*WHAT YOU SHOULD DO*: Show all lines from the material that carry the word "costliest".

*MATERIAL PROVIDED*:
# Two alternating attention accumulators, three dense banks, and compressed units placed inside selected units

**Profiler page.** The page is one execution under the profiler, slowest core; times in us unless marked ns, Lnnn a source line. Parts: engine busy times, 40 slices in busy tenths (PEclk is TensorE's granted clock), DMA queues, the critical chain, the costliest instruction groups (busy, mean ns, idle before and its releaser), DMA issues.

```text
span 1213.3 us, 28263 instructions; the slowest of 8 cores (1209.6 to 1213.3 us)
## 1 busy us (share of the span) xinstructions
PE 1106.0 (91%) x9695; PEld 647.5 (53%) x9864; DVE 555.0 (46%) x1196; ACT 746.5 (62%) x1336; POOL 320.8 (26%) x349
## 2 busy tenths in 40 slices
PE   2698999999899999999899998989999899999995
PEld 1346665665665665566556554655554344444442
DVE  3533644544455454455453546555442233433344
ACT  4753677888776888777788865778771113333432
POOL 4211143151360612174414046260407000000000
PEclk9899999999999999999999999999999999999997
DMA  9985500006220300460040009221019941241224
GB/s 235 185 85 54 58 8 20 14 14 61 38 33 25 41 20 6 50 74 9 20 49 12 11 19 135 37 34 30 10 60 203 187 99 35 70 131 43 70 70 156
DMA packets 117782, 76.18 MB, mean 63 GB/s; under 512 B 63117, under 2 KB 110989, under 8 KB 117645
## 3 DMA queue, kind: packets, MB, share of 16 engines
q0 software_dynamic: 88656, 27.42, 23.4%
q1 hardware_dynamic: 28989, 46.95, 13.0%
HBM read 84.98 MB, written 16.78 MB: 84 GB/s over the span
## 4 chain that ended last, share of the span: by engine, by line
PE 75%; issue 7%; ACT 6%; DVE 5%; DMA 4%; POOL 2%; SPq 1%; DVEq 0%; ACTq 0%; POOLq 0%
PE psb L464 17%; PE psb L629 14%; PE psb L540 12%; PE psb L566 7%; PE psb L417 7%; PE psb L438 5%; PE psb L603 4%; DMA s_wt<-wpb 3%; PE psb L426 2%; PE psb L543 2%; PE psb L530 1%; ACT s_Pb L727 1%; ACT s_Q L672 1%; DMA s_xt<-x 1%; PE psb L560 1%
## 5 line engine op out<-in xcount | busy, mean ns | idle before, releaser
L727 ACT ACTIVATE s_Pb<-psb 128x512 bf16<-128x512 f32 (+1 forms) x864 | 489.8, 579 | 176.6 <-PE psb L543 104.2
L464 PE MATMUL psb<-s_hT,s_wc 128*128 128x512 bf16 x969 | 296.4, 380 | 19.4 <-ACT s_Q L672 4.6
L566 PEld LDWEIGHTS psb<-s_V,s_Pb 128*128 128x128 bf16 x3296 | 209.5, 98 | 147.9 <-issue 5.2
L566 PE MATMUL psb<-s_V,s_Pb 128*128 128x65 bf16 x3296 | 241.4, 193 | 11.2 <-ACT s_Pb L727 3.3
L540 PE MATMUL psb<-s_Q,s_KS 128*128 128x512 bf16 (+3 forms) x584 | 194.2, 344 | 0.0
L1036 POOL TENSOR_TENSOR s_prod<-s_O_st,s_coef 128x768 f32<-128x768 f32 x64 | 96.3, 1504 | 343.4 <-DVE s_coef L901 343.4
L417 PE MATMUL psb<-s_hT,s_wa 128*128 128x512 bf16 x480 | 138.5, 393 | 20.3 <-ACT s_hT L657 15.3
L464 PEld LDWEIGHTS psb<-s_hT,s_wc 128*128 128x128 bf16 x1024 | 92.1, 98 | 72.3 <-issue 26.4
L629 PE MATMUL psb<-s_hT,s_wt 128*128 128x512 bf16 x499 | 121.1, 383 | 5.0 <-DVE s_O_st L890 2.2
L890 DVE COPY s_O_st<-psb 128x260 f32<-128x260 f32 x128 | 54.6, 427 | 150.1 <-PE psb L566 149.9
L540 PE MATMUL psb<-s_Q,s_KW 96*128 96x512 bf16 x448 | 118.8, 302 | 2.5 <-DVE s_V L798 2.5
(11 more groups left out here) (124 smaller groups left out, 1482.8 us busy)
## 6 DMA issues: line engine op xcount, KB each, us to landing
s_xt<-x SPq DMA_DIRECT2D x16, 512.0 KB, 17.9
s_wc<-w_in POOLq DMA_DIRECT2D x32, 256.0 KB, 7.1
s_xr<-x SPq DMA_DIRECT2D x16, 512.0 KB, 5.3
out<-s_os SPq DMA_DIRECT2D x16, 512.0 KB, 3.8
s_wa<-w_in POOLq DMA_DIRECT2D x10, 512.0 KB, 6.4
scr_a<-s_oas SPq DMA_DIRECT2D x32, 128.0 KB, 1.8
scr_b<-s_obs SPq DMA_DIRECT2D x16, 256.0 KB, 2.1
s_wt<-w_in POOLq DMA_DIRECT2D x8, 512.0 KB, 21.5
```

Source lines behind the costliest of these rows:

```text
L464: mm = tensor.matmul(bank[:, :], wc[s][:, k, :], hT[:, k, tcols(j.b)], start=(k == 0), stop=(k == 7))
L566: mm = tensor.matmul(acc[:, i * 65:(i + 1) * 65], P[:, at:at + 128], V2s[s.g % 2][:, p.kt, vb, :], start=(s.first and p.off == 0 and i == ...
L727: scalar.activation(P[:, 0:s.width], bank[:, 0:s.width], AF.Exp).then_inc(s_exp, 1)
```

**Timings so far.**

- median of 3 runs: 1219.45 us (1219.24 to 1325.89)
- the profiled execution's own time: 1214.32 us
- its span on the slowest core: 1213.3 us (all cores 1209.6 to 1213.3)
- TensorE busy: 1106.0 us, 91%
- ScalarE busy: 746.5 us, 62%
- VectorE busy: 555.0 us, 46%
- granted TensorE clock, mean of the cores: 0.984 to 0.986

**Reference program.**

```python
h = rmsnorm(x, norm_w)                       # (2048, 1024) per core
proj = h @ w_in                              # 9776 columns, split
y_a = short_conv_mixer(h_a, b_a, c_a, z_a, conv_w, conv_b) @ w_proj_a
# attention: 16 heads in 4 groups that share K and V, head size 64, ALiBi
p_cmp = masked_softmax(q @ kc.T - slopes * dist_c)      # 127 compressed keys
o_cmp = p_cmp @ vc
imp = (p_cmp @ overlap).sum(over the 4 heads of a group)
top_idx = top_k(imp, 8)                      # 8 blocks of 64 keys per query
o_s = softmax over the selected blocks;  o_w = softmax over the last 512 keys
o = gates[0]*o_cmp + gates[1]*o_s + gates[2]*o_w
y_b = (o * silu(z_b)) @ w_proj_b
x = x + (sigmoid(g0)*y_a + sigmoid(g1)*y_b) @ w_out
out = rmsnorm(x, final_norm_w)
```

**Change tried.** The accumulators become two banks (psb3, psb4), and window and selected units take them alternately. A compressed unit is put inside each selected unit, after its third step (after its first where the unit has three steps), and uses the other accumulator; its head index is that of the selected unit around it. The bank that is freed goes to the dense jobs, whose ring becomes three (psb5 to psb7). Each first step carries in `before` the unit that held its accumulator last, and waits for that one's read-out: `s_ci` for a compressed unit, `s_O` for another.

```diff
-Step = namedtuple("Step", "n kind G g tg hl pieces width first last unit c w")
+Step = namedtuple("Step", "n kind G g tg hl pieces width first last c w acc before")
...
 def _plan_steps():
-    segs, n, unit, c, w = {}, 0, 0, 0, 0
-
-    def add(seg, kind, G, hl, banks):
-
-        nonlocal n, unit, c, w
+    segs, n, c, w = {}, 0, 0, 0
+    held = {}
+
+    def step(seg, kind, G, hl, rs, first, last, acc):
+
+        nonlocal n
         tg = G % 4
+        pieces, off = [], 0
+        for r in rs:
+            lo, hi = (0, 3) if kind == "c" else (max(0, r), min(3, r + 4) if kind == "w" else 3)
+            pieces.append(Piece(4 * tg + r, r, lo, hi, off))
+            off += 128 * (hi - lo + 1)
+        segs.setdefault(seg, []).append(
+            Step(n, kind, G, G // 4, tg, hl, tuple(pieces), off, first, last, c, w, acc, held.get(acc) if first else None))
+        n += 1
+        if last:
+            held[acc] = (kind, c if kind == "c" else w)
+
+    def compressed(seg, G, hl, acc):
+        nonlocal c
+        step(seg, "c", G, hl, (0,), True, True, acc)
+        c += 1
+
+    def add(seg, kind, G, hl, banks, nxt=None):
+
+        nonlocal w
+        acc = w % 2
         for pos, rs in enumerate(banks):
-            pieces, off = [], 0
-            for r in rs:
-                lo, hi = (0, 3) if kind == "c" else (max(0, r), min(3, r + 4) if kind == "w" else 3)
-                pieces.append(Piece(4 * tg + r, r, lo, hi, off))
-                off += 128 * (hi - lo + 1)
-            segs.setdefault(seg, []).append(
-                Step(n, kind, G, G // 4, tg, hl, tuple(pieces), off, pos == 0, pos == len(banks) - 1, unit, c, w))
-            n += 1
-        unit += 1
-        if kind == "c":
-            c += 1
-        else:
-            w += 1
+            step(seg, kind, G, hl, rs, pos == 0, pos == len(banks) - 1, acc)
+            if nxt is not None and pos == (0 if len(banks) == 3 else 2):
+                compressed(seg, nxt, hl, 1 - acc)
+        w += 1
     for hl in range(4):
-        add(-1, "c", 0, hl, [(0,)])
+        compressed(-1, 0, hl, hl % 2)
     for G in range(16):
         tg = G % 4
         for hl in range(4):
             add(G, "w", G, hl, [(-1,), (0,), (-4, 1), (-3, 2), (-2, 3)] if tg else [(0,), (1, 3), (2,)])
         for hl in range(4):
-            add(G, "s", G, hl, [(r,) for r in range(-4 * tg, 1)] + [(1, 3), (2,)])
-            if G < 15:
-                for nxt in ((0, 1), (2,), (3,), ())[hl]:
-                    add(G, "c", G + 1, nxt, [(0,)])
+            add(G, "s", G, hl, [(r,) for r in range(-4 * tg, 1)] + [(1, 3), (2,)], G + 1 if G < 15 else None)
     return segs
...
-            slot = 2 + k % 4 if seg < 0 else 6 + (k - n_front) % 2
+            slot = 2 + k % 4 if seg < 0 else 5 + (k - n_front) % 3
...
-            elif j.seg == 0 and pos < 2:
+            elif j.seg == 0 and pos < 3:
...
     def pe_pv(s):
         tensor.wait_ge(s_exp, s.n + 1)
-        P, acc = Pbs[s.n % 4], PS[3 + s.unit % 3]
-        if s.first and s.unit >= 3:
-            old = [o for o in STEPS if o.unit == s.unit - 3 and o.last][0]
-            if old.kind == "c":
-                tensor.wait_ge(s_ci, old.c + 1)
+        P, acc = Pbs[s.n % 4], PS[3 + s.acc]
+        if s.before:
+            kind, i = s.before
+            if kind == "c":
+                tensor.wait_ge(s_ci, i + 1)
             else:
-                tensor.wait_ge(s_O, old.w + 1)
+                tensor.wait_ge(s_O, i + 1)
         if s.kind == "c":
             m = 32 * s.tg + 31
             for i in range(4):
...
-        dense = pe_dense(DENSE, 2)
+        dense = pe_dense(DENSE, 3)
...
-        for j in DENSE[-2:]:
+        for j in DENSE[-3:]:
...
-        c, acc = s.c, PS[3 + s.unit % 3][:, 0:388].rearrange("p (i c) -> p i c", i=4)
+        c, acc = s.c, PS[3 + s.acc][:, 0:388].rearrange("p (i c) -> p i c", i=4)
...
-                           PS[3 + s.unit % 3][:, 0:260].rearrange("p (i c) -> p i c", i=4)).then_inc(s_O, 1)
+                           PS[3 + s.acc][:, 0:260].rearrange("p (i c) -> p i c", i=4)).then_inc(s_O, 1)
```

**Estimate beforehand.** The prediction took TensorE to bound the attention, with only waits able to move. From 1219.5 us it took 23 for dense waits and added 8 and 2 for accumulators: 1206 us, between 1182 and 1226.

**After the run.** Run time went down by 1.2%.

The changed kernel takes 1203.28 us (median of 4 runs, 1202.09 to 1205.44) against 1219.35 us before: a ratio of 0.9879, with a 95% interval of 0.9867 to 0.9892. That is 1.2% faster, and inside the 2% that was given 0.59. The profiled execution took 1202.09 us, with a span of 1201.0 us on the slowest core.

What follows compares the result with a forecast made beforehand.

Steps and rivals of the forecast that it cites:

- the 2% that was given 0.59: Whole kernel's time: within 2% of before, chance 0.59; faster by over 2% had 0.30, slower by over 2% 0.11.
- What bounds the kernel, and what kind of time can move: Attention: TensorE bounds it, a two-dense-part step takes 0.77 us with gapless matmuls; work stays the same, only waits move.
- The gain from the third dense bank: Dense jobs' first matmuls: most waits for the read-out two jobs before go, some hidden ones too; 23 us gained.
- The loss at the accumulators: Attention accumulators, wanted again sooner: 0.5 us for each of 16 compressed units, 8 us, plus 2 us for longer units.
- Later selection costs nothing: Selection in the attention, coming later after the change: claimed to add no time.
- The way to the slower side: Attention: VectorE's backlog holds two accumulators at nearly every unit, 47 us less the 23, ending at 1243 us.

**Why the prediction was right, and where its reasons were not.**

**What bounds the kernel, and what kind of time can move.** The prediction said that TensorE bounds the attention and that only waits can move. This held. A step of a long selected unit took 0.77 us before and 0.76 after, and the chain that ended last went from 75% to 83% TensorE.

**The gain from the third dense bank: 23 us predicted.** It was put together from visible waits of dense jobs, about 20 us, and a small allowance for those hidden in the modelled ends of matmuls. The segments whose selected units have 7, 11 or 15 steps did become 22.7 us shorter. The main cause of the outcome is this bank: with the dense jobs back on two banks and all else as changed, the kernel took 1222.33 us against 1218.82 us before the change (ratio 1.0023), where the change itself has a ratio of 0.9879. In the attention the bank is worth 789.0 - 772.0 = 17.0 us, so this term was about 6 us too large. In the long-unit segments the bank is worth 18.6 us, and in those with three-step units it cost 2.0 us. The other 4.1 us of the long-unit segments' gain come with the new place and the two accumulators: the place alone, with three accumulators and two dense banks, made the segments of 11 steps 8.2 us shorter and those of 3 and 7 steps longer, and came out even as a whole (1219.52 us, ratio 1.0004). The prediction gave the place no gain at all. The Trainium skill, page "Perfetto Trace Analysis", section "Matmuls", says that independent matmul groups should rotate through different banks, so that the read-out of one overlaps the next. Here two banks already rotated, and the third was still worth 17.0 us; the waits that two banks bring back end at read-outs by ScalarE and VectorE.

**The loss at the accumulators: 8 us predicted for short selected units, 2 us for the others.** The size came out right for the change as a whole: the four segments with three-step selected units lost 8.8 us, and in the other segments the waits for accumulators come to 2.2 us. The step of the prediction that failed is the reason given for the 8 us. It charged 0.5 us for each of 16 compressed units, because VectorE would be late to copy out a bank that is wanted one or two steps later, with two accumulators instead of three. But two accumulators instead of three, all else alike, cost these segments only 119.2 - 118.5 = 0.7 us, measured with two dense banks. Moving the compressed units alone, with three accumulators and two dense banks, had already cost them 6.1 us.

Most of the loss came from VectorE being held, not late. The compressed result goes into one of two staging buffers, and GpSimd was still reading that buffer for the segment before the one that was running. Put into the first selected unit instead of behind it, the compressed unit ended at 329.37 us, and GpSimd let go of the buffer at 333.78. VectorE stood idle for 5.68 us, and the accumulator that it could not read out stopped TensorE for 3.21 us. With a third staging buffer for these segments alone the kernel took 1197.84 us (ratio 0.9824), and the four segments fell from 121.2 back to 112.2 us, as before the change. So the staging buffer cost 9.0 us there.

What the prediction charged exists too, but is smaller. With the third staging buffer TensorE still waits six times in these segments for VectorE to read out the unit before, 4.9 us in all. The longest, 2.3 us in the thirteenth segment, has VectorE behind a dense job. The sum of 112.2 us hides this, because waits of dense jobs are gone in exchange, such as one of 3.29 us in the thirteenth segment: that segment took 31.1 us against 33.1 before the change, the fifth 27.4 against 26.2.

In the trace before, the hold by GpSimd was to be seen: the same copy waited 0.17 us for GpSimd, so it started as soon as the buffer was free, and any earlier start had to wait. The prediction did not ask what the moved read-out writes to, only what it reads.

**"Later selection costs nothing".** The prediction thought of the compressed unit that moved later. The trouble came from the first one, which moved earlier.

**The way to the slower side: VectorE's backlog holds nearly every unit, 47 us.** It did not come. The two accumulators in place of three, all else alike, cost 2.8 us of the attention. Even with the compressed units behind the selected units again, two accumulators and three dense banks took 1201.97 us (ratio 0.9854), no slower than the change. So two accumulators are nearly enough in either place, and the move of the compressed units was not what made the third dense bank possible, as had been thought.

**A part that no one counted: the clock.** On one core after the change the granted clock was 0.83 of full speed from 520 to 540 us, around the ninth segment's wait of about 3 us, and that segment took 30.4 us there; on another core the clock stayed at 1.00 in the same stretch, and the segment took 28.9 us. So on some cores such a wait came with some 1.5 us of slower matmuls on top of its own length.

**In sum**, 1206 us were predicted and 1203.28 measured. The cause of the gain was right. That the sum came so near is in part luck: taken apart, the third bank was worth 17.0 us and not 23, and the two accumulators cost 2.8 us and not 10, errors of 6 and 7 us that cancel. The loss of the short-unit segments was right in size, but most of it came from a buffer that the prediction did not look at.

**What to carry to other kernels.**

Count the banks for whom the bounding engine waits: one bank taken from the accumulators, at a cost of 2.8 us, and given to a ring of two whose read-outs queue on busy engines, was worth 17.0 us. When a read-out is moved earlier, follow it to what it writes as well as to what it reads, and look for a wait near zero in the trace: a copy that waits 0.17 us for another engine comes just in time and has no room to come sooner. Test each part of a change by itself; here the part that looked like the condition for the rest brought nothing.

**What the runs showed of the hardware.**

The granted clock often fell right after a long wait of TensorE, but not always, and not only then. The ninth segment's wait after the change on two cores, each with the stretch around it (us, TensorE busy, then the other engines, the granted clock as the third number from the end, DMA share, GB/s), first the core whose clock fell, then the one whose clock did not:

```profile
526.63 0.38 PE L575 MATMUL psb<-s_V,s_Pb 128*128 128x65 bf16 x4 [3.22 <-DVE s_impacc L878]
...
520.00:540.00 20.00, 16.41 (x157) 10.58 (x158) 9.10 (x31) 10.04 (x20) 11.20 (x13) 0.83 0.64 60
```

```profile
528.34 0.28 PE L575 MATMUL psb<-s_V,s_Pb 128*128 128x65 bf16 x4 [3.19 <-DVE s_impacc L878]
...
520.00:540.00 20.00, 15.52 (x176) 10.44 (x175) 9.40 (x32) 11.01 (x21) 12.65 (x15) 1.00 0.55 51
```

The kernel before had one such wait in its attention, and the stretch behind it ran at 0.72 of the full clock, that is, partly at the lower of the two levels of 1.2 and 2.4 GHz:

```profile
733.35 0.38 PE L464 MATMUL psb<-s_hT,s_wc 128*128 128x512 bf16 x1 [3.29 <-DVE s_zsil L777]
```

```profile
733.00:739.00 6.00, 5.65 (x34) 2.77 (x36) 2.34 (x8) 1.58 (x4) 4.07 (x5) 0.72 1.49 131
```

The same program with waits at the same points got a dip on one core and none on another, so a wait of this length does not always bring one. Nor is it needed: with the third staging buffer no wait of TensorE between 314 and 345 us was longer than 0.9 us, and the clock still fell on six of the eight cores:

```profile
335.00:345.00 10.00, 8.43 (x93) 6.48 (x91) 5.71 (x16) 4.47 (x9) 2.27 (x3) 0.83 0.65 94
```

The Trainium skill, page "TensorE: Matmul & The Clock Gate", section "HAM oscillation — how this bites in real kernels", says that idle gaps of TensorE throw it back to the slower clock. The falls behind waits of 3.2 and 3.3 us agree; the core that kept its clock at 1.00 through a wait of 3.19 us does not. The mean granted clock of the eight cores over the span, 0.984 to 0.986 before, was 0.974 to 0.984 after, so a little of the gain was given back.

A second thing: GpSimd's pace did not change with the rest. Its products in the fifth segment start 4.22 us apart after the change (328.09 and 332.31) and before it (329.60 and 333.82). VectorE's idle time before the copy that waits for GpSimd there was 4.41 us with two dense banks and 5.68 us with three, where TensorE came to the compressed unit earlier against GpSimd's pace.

*WRITTEN SOLUTION*:
**Profiler page.** The page is one execution under the profiler, slowest core; times in us unless marked ns, Lnnn a source line. Parts: engine busy times, 40 slices in busy tenths (PEclk is TensorE's granted clock), DMA queues, the critical chain, the costliest instruction groups (busy, mean ns, idle before and its releaser), DMA issues.
Source lines behind the costliest of these rows:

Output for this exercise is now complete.